Required work: Check each line below for the word "skill". How many have it? Answer with the number only.
--------------------
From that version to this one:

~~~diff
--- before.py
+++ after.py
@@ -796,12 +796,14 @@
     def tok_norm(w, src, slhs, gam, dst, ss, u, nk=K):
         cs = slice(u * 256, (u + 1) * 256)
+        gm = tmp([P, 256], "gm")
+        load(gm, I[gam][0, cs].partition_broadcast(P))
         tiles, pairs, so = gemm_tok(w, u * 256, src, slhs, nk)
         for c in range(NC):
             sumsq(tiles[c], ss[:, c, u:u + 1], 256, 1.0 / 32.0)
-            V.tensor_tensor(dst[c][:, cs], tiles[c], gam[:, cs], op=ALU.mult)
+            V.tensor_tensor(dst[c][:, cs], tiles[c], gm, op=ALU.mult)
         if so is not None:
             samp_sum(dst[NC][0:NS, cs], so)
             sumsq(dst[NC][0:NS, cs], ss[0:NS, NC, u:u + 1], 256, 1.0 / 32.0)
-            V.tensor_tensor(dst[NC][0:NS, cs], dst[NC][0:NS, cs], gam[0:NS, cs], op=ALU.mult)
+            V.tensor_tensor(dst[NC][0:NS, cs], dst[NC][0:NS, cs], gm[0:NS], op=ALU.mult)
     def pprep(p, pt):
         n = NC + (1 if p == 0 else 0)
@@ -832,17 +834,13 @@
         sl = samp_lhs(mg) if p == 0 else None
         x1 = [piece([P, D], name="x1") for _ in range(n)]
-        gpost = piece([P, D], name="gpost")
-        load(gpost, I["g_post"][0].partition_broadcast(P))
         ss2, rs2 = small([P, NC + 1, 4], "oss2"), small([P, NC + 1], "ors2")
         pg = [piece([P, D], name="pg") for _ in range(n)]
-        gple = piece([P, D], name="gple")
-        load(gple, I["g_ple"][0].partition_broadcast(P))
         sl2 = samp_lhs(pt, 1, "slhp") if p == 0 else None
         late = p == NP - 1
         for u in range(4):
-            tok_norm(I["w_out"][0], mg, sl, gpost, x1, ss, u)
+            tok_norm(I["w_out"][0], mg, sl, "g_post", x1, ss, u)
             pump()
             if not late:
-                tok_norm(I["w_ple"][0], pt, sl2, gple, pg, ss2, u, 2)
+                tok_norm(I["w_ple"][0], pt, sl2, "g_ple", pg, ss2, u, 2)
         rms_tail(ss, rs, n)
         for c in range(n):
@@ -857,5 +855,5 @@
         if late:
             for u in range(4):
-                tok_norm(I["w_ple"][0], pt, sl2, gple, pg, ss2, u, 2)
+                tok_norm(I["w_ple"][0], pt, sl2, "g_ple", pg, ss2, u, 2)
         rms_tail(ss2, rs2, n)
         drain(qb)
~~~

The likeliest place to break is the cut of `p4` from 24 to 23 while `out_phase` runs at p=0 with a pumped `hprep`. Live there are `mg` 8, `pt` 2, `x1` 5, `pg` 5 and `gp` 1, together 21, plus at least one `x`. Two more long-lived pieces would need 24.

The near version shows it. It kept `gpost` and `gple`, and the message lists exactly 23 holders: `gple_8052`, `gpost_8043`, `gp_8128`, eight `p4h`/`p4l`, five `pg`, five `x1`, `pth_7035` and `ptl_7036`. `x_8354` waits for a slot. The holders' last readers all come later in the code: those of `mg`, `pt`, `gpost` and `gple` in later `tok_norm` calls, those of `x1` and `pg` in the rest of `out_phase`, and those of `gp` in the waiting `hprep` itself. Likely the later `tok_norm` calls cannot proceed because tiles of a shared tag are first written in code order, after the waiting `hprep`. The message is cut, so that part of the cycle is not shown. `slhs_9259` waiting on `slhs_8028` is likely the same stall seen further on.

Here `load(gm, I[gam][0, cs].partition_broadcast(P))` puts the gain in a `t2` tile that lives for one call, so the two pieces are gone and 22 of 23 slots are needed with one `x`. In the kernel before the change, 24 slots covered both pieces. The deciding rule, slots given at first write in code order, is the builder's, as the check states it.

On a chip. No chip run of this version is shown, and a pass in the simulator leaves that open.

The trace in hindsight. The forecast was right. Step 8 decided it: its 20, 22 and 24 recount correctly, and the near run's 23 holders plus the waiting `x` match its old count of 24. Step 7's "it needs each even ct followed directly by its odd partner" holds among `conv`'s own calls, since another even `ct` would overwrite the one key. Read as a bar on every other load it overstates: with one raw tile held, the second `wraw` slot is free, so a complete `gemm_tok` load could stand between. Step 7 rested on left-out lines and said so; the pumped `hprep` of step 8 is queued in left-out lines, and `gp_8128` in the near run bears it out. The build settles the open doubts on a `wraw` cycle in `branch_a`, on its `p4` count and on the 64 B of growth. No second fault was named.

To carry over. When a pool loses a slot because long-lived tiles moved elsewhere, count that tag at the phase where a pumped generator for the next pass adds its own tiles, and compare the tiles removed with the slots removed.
--------------------
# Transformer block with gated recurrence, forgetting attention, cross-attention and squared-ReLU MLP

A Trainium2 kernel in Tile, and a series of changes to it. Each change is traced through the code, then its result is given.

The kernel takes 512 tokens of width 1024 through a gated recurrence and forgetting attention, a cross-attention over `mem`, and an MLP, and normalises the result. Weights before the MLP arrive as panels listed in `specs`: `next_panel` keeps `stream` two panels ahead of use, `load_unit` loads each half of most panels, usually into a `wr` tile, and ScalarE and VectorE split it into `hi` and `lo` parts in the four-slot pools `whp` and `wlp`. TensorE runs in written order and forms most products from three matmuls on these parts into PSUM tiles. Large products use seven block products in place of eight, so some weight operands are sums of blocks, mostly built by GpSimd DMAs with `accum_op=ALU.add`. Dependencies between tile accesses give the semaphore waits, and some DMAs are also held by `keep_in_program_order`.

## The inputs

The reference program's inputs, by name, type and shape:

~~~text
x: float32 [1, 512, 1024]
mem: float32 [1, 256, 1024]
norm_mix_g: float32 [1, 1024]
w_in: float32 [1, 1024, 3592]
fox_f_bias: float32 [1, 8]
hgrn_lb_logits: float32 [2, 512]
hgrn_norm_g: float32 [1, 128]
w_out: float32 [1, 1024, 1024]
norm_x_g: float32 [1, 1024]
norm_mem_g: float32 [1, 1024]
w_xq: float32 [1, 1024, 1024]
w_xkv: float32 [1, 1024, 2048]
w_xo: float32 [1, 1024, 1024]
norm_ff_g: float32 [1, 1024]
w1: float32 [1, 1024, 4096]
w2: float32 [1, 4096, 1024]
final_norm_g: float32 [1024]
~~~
--------------------
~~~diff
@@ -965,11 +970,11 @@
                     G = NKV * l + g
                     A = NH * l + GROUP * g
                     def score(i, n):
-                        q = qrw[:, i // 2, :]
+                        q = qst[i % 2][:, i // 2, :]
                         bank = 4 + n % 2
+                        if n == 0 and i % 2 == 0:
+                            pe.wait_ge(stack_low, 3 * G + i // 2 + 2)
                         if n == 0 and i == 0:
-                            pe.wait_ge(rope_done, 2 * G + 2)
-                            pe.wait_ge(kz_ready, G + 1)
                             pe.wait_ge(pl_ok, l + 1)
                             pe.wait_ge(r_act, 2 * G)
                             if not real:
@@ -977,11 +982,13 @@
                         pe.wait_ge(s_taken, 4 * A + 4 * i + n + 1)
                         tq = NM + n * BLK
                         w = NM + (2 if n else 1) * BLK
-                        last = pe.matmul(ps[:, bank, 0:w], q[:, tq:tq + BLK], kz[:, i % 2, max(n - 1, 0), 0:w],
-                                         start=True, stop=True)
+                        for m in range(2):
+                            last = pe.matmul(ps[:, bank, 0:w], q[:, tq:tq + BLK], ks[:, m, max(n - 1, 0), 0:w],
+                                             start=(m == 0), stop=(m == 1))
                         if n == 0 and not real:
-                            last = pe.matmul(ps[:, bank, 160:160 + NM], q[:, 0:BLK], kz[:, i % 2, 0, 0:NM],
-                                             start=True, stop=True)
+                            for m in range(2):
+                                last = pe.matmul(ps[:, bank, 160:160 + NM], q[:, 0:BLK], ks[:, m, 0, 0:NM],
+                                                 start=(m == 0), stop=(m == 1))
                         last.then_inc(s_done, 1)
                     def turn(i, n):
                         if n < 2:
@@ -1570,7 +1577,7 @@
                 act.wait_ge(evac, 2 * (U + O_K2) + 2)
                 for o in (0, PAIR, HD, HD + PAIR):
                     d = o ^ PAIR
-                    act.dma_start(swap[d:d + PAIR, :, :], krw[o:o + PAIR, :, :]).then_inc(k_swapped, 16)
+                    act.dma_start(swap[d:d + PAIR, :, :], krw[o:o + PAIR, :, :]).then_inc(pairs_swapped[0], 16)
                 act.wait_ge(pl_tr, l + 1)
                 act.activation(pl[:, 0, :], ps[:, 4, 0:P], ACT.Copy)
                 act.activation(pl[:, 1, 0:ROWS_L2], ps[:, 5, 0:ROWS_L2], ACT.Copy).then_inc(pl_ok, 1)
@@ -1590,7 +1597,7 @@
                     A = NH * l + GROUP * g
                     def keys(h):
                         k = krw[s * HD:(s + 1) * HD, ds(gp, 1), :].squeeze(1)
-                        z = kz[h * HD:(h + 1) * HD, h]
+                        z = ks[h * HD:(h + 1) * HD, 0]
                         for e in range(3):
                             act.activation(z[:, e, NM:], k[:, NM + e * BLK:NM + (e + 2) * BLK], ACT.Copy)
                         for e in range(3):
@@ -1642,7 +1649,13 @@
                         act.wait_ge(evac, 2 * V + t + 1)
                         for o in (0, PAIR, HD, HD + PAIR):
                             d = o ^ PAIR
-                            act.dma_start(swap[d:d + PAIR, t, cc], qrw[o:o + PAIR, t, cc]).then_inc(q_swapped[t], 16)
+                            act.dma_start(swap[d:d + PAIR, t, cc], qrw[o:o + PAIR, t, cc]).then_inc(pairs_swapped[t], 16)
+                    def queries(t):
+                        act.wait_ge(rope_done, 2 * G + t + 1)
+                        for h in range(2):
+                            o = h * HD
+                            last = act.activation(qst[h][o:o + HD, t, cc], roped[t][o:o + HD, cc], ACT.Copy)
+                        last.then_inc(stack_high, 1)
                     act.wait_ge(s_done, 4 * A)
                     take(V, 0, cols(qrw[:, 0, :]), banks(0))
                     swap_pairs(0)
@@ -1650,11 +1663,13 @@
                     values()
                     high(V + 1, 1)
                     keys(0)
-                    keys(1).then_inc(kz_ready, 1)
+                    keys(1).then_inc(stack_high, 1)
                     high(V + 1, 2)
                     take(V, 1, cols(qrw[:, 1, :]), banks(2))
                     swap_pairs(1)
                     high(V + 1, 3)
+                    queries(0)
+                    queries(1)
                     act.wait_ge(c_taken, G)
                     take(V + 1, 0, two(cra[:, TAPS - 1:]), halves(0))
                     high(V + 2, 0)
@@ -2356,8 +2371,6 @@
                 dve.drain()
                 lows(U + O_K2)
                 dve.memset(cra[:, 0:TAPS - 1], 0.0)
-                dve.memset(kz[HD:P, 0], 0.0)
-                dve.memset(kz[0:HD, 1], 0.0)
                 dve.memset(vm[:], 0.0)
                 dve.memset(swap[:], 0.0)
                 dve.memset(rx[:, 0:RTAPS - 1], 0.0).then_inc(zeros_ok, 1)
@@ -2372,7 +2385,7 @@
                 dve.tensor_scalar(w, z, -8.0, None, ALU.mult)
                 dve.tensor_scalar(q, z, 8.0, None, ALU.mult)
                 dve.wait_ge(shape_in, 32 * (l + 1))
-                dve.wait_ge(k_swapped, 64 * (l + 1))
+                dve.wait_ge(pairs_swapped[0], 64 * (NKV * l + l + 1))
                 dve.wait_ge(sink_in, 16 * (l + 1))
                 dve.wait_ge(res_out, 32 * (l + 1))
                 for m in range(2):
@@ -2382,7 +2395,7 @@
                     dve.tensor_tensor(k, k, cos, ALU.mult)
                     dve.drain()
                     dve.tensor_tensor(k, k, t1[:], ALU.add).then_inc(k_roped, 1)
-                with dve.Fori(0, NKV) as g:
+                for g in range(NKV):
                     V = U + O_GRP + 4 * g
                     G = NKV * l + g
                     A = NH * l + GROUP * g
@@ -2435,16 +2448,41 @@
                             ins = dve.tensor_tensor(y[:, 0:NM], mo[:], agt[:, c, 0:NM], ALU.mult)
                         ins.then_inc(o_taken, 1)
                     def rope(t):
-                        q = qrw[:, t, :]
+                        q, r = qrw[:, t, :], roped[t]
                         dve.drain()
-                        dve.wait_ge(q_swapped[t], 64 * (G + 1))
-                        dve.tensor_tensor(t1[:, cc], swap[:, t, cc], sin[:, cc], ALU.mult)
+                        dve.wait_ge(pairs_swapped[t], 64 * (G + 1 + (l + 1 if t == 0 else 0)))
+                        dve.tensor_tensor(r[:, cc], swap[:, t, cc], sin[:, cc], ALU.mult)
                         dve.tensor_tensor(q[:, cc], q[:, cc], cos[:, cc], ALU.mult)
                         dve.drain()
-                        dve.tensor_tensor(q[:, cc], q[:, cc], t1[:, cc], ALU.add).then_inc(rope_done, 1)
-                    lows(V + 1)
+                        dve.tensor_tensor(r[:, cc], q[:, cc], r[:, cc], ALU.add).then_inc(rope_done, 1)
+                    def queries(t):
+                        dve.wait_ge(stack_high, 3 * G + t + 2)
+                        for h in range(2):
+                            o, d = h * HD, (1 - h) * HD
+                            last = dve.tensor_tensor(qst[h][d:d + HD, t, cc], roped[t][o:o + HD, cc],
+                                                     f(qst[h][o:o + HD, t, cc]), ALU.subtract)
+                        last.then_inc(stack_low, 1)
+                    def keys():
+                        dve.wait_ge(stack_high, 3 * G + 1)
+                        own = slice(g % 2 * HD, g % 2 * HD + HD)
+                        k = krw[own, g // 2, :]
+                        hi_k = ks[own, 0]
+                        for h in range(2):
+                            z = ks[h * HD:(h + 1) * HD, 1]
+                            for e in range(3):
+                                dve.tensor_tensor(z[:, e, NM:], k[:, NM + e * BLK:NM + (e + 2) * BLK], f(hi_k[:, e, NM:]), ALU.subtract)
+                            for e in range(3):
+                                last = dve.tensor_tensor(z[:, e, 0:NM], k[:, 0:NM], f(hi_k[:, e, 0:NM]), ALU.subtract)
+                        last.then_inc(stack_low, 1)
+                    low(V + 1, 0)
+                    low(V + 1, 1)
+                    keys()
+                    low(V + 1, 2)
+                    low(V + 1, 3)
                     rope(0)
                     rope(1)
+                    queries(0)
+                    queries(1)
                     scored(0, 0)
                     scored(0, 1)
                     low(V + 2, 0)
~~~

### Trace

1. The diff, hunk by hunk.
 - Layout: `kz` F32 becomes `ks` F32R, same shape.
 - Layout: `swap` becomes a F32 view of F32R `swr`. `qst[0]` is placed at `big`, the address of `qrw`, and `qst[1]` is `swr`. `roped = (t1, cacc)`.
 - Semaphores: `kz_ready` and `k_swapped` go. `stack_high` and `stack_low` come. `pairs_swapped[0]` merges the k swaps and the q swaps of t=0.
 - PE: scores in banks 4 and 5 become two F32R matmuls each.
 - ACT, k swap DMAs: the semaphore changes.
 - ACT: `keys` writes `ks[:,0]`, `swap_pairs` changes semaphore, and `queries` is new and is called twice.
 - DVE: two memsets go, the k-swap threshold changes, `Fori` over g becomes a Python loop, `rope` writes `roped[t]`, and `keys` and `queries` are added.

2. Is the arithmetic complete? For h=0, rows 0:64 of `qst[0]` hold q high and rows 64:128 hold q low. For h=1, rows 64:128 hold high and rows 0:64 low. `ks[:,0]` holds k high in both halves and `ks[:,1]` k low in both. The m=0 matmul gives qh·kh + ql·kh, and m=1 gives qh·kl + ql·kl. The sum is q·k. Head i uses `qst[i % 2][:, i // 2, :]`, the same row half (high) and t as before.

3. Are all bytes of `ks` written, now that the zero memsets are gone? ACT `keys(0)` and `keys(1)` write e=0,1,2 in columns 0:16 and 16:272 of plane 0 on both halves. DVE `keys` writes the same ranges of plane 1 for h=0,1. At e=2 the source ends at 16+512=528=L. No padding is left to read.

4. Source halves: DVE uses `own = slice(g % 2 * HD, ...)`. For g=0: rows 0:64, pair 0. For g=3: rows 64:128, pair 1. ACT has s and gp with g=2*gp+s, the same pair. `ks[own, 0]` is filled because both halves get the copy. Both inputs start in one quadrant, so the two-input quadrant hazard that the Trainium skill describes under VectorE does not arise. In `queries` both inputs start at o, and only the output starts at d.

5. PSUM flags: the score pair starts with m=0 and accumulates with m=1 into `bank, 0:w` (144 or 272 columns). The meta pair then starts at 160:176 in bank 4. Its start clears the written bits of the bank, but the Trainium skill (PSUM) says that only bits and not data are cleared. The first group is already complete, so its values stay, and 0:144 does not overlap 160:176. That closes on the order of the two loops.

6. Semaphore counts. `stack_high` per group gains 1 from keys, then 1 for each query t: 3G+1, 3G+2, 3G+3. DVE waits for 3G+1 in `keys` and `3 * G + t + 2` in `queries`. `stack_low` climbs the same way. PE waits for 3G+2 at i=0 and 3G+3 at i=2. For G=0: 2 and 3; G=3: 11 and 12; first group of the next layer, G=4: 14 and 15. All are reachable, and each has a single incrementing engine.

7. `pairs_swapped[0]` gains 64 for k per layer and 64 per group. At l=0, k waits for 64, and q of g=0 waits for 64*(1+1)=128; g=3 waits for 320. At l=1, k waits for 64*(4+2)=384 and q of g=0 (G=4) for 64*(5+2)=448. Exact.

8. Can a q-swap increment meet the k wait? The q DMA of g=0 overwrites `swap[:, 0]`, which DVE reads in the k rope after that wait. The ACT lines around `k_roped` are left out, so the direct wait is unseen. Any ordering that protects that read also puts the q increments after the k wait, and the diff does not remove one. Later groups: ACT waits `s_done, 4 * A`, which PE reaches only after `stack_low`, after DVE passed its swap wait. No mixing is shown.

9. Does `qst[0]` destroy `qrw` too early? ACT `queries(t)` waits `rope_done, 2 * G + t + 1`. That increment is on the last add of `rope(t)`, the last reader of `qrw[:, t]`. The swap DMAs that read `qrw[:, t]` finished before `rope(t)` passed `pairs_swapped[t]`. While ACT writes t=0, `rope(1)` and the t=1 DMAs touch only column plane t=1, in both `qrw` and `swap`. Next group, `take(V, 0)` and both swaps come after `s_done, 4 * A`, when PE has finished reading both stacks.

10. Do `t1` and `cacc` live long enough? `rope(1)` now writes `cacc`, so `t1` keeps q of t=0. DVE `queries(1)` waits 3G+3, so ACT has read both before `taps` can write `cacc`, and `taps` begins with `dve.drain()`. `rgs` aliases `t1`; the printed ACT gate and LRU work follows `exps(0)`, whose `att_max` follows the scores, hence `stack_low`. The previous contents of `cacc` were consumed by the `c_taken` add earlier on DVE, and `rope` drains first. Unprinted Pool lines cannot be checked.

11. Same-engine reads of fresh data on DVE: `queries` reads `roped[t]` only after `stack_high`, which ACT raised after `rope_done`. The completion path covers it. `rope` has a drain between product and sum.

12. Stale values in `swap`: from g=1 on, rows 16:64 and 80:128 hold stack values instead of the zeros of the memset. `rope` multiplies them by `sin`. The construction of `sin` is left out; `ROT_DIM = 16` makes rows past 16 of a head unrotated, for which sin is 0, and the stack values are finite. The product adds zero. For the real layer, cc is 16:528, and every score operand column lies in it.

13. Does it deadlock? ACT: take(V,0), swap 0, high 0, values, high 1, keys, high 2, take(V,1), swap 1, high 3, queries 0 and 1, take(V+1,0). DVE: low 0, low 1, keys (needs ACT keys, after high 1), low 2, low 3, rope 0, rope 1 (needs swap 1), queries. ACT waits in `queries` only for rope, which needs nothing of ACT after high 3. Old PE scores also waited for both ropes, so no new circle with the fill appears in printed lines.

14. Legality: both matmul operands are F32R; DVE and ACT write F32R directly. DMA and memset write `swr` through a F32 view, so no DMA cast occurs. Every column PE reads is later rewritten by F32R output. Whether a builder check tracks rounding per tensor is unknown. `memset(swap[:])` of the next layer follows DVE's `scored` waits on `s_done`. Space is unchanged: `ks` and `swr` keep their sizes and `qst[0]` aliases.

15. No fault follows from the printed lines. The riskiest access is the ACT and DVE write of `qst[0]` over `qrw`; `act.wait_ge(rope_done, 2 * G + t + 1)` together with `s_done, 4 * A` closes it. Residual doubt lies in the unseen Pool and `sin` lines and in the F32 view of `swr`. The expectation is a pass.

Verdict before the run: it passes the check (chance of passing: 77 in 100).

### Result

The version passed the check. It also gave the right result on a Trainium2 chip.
--------------------
Expected output: 2